──────── PROVIDED INFORMATION ────────

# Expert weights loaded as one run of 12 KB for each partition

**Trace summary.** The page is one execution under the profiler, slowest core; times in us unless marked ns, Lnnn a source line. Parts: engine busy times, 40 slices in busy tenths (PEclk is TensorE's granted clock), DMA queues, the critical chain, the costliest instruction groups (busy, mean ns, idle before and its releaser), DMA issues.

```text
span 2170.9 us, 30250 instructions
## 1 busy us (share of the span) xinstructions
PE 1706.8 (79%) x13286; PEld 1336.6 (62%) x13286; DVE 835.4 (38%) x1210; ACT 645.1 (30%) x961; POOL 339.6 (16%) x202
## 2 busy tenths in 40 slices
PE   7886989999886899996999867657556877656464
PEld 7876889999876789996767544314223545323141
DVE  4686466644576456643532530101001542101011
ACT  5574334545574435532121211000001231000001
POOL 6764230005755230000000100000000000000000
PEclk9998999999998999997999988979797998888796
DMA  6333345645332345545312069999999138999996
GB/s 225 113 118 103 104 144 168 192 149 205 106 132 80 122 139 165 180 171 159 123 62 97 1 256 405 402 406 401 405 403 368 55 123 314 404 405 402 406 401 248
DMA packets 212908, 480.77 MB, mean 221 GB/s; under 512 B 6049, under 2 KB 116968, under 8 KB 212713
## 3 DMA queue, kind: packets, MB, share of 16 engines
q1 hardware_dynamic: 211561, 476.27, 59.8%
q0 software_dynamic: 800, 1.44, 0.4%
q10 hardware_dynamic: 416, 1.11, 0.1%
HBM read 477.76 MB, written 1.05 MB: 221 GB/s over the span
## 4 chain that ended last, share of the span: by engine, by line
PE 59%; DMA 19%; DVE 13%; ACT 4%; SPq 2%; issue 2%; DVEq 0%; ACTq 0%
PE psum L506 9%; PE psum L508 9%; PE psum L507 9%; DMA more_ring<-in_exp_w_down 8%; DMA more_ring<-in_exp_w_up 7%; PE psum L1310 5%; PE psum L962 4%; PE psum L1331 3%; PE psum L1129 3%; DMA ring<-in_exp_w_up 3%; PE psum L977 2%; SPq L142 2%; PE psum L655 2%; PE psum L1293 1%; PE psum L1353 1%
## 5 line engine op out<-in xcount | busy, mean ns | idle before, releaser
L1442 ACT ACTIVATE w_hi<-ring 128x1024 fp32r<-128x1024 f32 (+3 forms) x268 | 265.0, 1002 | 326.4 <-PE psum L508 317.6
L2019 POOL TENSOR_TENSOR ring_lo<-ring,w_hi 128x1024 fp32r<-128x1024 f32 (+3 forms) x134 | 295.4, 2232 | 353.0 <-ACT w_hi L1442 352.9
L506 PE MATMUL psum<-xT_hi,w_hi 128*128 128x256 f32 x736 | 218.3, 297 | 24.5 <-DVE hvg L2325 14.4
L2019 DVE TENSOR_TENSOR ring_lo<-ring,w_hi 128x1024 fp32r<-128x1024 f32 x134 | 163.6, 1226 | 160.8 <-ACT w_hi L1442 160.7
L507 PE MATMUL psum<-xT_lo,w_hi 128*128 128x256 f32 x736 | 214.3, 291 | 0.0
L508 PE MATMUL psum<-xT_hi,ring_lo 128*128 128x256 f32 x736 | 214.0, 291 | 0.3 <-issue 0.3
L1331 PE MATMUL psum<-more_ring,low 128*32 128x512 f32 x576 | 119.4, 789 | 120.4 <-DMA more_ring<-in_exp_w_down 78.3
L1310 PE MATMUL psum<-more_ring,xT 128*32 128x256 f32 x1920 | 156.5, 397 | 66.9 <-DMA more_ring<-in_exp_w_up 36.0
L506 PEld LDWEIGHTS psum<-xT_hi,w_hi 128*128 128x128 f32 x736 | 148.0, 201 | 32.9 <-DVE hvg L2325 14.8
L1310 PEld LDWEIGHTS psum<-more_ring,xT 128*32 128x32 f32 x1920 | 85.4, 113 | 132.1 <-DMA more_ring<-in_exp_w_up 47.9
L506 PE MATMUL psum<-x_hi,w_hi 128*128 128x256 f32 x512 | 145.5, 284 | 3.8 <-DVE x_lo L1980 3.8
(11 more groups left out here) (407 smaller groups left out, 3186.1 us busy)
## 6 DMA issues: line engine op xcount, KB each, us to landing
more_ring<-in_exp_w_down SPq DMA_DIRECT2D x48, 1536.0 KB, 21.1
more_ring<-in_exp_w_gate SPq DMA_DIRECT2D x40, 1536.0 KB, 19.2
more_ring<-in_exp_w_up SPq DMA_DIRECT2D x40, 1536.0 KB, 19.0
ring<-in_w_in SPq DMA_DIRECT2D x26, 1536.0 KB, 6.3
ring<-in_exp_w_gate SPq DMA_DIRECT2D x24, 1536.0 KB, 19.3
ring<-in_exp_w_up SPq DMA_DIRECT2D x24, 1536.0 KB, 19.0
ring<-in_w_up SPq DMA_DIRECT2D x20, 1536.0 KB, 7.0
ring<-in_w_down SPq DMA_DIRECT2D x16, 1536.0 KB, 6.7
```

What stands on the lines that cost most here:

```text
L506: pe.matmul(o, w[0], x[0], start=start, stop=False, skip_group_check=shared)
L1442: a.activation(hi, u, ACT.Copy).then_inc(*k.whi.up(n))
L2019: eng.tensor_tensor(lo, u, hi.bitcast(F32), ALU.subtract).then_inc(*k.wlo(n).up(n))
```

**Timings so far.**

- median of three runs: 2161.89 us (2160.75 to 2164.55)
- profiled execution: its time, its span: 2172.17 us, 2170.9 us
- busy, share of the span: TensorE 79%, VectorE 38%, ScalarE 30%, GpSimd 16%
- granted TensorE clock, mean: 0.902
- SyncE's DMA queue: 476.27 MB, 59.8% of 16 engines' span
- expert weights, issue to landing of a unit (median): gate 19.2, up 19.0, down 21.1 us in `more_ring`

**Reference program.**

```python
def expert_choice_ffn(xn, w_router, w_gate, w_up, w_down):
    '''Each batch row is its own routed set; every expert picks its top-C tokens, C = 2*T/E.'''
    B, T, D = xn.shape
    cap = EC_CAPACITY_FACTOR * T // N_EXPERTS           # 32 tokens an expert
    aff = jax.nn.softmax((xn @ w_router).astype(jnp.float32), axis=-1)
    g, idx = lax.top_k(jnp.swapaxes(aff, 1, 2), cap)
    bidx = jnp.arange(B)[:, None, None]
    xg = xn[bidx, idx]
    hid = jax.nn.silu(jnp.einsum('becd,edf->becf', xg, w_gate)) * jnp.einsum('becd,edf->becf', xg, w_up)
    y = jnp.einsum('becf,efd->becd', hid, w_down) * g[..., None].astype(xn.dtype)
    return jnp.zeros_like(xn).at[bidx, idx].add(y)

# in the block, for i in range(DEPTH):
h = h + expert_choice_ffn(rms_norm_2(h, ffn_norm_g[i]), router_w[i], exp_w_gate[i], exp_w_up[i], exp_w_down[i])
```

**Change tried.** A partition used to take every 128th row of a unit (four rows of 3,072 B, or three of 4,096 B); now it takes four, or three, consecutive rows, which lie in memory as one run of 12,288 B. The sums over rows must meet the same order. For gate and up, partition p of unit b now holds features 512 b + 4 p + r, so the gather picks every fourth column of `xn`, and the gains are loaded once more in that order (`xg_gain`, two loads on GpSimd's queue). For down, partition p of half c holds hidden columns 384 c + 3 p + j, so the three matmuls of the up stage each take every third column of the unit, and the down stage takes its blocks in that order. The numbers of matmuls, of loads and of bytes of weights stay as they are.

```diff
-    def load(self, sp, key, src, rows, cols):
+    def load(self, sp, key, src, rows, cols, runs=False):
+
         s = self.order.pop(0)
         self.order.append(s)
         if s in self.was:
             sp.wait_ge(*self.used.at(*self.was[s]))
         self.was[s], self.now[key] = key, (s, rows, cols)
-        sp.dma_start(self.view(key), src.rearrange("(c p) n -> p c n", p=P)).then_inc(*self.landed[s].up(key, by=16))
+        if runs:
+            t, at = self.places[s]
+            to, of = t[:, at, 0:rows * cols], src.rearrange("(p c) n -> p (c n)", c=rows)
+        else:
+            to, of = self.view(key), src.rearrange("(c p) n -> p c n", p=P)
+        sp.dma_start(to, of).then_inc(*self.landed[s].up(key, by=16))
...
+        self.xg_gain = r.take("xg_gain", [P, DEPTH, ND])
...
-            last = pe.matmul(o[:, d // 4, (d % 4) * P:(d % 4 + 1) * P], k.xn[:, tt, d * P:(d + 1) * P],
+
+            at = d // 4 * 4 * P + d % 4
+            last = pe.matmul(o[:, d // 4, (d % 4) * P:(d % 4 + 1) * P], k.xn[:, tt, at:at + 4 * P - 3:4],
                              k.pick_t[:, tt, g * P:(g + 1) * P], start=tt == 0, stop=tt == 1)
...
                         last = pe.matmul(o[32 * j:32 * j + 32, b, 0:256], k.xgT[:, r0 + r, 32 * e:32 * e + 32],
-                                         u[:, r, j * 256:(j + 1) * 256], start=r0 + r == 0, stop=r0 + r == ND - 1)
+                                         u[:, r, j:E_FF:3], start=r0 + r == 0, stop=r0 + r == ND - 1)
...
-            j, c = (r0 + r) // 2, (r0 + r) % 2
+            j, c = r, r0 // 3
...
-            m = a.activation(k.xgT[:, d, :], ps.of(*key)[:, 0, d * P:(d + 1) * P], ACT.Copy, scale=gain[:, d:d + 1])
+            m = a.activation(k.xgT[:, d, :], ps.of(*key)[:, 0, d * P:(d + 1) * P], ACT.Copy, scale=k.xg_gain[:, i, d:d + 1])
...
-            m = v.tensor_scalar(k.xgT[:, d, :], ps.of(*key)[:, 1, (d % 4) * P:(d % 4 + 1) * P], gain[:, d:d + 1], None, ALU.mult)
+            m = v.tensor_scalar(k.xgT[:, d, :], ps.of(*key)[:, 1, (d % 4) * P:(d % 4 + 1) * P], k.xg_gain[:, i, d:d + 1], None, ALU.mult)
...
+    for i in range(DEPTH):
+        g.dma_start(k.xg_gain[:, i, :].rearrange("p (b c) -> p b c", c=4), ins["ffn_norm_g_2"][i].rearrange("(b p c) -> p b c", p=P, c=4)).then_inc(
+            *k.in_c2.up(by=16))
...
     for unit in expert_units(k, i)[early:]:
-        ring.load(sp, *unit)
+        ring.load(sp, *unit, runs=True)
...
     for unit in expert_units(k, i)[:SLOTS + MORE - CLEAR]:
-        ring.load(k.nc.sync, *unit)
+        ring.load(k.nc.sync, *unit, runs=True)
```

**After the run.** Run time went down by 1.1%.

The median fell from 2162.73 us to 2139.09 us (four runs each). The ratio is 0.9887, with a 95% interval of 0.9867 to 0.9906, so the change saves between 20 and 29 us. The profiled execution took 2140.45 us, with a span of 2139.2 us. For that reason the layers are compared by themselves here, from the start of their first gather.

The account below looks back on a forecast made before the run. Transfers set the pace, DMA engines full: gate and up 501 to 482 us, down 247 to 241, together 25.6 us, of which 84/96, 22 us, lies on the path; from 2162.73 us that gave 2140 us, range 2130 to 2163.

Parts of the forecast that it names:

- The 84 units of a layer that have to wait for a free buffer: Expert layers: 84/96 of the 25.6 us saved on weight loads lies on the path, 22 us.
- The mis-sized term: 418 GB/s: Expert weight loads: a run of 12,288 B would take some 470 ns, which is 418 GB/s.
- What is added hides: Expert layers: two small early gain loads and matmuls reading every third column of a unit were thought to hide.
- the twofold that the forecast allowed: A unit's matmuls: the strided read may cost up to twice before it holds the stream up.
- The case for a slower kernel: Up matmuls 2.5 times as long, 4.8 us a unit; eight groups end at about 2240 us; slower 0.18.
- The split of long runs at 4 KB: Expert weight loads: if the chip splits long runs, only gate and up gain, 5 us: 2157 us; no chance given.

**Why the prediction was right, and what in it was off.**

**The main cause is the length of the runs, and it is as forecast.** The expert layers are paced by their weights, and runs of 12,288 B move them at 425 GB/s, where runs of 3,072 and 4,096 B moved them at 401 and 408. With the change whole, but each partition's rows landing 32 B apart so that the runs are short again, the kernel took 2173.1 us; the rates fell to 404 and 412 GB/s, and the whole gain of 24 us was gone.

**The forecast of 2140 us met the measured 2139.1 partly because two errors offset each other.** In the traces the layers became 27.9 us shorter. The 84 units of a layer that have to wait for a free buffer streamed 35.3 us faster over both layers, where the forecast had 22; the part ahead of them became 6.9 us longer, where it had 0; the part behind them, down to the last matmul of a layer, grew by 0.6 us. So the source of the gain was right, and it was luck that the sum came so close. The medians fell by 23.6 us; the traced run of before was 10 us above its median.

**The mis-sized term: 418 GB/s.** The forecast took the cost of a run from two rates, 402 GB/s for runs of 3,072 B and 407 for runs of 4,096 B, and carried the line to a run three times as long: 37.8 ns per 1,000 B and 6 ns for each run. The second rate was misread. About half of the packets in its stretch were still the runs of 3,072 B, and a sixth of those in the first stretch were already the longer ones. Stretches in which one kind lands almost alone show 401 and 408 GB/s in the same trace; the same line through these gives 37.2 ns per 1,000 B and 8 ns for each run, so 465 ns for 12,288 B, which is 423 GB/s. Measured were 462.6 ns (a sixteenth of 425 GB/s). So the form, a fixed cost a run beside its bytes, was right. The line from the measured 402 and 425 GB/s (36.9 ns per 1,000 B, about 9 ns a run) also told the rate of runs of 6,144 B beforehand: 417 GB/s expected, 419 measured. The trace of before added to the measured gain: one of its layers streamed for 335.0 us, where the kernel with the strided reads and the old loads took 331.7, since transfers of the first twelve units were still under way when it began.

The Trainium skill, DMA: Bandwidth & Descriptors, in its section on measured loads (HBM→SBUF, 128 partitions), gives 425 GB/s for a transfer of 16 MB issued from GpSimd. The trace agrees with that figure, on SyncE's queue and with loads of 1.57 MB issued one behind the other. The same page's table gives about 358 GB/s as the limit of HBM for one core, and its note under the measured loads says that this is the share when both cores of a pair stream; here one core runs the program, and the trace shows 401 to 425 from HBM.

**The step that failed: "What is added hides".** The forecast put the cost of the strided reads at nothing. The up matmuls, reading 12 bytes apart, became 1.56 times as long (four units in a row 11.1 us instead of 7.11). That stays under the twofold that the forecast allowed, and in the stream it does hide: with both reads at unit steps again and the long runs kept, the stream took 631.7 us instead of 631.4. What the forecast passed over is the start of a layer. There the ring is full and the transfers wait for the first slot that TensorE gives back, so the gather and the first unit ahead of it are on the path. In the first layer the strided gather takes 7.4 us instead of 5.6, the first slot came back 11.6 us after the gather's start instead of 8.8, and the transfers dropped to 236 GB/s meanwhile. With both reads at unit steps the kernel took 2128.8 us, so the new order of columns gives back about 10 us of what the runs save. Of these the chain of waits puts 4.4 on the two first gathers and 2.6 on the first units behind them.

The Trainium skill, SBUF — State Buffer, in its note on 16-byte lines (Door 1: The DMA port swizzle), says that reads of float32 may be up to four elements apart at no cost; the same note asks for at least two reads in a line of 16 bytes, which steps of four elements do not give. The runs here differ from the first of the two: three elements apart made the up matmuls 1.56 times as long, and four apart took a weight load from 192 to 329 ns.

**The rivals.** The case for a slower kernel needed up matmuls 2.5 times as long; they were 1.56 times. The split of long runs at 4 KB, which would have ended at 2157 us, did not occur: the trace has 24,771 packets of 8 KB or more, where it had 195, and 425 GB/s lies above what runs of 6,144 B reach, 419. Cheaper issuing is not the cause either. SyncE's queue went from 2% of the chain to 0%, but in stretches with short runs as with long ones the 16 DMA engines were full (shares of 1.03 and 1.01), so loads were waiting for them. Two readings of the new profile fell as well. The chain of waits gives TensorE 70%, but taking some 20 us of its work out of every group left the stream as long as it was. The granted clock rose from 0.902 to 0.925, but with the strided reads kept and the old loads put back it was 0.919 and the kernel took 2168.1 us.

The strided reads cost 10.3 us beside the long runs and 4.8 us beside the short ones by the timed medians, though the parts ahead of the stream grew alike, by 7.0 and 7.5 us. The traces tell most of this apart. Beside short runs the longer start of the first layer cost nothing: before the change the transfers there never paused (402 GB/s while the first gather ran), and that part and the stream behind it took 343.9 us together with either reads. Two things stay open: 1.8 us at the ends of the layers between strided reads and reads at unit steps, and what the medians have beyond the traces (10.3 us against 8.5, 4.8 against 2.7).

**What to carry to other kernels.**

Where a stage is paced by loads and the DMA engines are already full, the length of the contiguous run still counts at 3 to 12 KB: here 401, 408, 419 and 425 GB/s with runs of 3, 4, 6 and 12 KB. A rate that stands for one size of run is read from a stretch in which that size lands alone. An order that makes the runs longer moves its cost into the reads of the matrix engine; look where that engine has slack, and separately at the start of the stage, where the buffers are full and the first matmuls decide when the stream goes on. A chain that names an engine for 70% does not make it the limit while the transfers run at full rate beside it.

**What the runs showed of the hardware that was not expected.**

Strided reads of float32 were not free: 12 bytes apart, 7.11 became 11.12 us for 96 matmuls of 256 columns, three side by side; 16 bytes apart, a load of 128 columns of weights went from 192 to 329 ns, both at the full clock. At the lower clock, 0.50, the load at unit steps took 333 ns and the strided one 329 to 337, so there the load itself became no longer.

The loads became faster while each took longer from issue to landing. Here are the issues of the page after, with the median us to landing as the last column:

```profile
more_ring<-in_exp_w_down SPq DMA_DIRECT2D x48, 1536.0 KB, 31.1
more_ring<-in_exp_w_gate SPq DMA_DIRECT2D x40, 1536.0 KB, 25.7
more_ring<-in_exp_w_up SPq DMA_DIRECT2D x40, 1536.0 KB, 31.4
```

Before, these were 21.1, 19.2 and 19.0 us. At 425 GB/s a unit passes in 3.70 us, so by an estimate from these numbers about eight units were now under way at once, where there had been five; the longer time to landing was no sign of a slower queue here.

────────

The expected answer is a copy of each line in the listing above that contains "True".

+        ring.load(sp, *unit, runs=True)
+        ring.load(k.nc.sync, *unit, runs=True)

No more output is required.